— Work required —
Locate the word "down" in the entries below, then gather every line that holds it.

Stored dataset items
****************

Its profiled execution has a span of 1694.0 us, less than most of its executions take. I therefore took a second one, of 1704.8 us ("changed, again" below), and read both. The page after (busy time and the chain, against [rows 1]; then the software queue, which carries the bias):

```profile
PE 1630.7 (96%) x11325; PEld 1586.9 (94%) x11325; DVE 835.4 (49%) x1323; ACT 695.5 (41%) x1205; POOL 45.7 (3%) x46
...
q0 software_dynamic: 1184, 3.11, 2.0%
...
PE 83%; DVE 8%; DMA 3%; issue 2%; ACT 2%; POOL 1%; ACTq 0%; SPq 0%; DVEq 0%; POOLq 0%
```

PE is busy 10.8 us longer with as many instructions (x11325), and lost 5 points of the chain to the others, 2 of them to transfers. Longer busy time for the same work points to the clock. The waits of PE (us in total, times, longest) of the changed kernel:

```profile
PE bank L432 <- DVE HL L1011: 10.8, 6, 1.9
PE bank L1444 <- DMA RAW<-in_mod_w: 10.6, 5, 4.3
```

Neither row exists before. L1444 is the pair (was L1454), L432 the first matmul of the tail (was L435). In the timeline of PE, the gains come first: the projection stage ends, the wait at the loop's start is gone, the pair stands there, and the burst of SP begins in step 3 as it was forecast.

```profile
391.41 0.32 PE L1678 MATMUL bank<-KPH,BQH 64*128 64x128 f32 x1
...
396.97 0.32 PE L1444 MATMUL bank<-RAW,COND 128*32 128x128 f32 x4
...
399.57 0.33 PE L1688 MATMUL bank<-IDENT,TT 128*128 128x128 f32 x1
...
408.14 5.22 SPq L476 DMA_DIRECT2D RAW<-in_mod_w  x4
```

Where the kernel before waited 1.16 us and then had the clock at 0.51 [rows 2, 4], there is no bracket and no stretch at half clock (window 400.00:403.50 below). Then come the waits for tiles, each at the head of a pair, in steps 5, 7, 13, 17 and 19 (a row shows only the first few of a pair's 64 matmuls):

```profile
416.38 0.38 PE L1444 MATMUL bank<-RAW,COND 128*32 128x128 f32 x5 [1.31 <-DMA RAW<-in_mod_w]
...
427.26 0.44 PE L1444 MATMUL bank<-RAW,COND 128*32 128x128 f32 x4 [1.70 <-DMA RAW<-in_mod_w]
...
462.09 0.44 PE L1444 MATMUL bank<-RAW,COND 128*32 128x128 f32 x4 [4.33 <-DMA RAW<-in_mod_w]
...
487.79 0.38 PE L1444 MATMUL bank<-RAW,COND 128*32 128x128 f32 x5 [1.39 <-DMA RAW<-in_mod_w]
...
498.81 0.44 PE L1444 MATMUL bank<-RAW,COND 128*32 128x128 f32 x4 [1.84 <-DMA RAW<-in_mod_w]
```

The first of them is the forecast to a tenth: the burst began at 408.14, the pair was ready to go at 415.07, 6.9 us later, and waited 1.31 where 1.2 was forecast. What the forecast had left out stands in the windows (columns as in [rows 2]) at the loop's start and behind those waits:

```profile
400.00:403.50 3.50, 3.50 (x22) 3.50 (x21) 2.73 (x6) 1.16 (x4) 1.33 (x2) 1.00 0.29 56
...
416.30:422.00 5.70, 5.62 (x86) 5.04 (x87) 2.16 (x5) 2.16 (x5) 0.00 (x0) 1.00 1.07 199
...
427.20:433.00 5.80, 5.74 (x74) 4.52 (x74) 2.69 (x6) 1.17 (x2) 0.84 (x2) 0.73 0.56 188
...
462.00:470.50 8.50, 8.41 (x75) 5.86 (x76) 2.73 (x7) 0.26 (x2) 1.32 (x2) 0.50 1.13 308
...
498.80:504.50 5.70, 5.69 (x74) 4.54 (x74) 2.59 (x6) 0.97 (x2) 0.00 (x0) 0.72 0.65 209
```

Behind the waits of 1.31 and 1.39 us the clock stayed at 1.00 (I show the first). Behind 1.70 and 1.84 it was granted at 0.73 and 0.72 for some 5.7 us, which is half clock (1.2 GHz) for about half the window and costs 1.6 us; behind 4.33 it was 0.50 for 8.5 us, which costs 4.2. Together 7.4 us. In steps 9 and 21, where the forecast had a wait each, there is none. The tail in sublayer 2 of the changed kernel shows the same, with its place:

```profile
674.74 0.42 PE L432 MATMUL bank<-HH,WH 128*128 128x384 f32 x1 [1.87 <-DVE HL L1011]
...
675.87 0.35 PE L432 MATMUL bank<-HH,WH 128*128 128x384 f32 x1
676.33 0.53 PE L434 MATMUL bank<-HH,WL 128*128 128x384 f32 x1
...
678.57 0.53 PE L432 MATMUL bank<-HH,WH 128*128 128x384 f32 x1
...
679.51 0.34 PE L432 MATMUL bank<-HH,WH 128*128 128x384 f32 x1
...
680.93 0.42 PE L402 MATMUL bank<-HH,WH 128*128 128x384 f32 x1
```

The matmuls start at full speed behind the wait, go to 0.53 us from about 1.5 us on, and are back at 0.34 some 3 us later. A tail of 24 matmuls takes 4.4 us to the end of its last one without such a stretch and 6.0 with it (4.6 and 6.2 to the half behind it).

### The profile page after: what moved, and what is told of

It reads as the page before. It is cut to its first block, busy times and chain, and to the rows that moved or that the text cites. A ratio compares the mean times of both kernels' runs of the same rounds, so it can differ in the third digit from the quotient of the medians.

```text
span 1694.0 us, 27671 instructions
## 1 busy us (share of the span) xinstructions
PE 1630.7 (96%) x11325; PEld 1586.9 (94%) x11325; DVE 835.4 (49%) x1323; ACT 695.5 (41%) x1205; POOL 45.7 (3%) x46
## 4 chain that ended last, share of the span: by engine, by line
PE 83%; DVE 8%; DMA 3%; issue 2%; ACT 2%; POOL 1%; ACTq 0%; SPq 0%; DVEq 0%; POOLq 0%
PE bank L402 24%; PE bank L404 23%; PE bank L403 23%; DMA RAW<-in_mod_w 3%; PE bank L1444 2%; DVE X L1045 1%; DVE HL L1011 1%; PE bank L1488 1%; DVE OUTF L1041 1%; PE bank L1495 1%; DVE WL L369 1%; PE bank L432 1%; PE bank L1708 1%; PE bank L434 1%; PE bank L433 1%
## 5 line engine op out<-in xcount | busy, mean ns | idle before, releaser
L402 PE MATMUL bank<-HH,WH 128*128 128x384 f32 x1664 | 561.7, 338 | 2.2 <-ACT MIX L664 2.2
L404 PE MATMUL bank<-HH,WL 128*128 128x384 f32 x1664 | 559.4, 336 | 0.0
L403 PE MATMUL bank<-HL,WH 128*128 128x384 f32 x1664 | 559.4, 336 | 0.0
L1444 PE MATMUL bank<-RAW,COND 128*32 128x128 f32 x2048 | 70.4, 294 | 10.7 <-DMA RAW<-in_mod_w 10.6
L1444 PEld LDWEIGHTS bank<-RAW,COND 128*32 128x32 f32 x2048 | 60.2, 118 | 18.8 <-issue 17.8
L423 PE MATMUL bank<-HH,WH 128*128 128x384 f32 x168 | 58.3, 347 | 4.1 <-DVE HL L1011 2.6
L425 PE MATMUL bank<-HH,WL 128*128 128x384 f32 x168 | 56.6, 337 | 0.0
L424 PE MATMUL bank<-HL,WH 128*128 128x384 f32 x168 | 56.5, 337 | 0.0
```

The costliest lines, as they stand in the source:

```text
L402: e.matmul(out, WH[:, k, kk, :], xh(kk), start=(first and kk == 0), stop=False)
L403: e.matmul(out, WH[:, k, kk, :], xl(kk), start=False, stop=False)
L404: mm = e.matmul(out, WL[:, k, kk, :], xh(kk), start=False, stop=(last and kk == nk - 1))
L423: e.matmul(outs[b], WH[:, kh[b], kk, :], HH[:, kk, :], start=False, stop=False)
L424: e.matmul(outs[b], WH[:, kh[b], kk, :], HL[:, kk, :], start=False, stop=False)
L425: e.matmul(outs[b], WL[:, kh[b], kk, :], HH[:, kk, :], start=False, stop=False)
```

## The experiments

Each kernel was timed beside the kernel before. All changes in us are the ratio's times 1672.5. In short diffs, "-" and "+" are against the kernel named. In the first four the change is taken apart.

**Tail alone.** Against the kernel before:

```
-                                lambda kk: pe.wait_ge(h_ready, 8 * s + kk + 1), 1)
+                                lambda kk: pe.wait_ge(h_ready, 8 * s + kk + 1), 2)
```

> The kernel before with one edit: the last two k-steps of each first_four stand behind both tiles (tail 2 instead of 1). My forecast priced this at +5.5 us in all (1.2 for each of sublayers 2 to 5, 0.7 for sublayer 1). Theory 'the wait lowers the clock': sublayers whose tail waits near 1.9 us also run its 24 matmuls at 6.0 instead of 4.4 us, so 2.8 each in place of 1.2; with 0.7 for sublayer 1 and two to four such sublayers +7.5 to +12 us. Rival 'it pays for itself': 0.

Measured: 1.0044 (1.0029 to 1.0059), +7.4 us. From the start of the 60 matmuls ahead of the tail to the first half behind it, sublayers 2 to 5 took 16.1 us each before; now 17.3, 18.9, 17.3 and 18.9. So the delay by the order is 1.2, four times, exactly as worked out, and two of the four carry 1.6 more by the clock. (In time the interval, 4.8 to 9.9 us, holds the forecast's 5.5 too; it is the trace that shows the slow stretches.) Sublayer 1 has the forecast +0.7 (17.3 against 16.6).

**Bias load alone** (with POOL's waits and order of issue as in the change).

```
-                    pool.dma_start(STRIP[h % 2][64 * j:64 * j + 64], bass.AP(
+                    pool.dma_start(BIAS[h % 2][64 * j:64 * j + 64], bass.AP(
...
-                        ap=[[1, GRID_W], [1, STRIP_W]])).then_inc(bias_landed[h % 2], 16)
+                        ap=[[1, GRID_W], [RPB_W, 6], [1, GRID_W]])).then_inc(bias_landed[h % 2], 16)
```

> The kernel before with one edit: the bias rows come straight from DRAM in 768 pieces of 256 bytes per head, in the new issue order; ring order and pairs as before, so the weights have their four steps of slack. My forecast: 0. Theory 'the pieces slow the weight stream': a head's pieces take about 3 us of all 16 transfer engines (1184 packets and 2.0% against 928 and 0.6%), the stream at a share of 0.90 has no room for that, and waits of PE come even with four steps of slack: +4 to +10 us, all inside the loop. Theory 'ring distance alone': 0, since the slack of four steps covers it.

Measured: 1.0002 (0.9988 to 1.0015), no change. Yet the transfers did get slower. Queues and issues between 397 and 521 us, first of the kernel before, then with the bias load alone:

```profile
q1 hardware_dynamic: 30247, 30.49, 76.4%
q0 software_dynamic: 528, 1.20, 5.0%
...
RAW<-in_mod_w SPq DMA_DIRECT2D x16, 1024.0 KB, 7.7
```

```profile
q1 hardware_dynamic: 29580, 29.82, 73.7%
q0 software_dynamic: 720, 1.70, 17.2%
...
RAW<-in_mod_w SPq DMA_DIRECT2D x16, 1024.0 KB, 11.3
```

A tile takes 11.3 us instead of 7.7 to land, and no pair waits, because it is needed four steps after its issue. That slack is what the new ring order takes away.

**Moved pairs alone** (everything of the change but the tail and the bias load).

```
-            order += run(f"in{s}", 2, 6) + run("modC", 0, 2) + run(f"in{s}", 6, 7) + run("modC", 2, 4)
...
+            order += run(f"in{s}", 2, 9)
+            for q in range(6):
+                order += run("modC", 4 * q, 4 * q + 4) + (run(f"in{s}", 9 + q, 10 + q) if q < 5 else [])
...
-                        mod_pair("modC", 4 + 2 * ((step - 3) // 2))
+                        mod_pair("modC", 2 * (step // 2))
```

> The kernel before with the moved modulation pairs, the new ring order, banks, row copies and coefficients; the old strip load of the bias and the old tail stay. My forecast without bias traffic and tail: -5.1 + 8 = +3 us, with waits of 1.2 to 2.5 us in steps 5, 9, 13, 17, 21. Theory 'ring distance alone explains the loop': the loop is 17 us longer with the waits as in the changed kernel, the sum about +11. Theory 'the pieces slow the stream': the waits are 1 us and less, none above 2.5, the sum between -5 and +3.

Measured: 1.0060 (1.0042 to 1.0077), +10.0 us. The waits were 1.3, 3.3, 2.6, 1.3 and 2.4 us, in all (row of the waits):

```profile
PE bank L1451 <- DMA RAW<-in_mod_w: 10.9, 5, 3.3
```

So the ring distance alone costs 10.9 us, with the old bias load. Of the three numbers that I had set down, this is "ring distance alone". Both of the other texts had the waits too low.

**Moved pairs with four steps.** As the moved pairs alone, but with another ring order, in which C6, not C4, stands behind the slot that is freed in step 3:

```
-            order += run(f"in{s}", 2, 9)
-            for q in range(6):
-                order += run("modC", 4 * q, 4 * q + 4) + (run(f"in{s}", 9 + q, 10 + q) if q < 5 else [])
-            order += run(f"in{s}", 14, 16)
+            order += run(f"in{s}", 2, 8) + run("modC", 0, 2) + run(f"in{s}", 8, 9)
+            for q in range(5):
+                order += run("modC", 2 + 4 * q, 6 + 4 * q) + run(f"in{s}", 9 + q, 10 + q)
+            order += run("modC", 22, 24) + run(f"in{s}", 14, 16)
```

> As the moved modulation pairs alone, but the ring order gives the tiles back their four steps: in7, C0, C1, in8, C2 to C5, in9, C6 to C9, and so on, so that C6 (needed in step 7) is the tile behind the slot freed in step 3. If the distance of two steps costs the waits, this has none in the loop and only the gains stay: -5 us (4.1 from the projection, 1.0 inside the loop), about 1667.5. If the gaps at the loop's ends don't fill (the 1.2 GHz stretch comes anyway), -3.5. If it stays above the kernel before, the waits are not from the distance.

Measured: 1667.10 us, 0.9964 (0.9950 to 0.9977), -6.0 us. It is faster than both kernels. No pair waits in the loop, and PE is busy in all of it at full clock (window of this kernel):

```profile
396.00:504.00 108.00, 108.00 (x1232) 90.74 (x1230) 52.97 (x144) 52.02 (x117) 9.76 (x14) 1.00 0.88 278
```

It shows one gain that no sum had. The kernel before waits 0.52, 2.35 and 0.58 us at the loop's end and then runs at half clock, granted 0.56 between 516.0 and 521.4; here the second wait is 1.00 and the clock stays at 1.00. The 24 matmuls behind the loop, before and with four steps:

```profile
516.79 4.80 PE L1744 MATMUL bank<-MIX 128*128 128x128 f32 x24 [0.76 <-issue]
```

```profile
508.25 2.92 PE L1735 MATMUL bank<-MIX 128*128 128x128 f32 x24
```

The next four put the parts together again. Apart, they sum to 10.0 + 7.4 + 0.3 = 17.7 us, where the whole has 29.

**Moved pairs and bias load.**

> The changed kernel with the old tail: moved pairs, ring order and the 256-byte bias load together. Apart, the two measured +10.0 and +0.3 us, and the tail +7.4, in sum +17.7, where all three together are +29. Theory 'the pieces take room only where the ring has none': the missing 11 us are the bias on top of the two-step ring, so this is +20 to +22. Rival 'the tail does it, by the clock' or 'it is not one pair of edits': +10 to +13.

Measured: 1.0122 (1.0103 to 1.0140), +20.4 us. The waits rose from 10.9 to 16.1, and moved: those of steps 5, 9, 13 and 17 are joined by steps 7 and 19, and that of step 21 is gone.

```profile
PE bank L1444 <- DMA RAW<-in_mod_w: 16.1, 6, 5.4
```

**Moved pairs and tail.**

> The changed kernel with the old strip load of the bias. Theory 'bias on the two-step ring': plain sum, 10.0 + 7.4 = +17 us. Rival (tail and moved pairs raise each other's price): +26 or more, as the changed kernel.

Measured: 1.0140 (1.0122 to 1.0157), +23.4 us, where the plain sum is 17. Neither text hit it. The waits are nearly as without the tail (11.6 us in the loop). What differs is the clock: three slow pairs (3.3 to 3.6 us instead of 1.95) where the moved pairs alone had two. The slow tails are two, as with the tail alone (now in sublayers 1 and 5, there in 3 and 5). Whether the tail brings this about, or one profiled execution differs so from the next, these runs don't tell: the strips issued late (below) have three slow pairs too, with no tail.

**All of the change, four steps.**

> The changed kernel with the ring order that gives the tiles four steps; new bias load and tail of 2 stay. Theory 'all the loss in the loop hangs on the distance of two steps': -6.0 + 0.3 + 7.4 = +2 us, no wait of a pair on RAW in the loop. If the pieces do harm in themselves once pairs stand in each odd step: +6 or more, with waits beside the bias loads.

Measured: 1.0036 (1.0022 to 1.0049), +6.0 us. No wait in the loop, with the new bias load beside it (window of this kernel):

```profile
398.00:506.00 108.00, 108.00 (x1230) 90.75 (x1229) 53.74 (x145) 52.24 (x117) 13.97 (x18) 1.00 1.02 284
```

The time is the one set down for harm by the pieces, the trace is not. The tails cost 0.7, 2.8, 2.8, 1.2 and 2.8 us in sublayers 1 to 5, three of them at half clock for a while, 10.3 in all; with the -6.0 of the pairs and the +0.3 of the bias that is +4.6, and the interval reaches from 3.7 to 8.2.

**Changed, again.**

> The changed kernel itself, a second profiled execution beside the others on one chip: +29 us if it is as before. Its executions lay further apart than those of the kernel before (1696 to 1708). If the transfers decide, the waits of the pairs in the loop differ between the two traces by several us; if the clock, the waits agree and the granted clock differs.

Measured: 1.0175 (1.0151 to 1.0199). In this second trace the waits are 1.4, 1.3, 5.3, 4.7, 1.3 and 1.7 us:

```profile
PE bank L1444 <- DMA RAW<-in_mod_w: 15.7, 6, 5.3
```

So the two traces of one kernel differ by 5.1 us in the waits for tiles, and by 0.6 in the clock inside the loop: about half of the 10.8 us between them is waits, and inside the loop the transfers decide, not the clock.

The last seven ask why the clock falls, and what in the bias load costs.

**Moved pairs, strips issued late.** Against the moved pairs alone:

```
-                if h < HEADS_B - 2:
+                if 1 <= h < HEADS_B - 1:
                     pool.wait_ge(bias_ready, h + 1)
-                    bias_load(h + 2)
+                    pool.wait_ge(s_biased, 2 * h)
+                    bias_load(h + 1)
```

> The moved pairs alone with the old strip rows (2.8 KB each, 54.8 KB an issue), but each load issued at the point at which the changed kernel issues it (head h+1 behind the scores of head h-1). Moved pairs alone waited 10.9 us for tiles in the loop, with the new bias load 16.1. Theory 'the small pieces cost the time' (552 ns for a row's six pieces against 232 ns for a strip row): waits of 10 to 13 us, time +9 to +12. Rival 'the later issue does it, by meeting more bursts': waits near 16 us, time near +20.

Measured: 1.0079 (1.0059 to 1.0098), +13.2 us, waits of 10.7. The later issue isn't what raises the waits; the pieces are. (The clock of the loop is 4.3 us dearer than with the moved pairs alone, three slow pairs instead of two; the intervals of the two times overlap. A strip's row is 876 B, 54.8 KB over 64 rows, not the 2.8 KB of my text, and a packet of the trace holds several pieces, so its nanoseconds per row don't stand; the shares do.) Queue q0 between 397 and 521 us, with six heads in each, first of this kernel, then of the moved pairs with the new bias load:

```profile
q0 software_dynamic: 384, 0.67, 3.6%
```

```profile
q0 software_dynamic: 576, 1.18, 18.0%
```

****************

— Exercise solution —
So the ring distance alone costs 10.9 us, with the old bias load. Of the three numbers that I had set down, this is "ring distance alone". Both of the other texts had the waits too low.
The time is the one set down for harm by the pieces, the trace is not. The tails cost 0.7, 2.8, 2.8, 1.2 and 2.8 us in sublayers 1 to 5, three of them at half clock for a while, 10.3 in all; with the -6.0 of the pairs and the +0.3 of the bias that is +4.6, and the interval reaches from 3.7 to 8.2.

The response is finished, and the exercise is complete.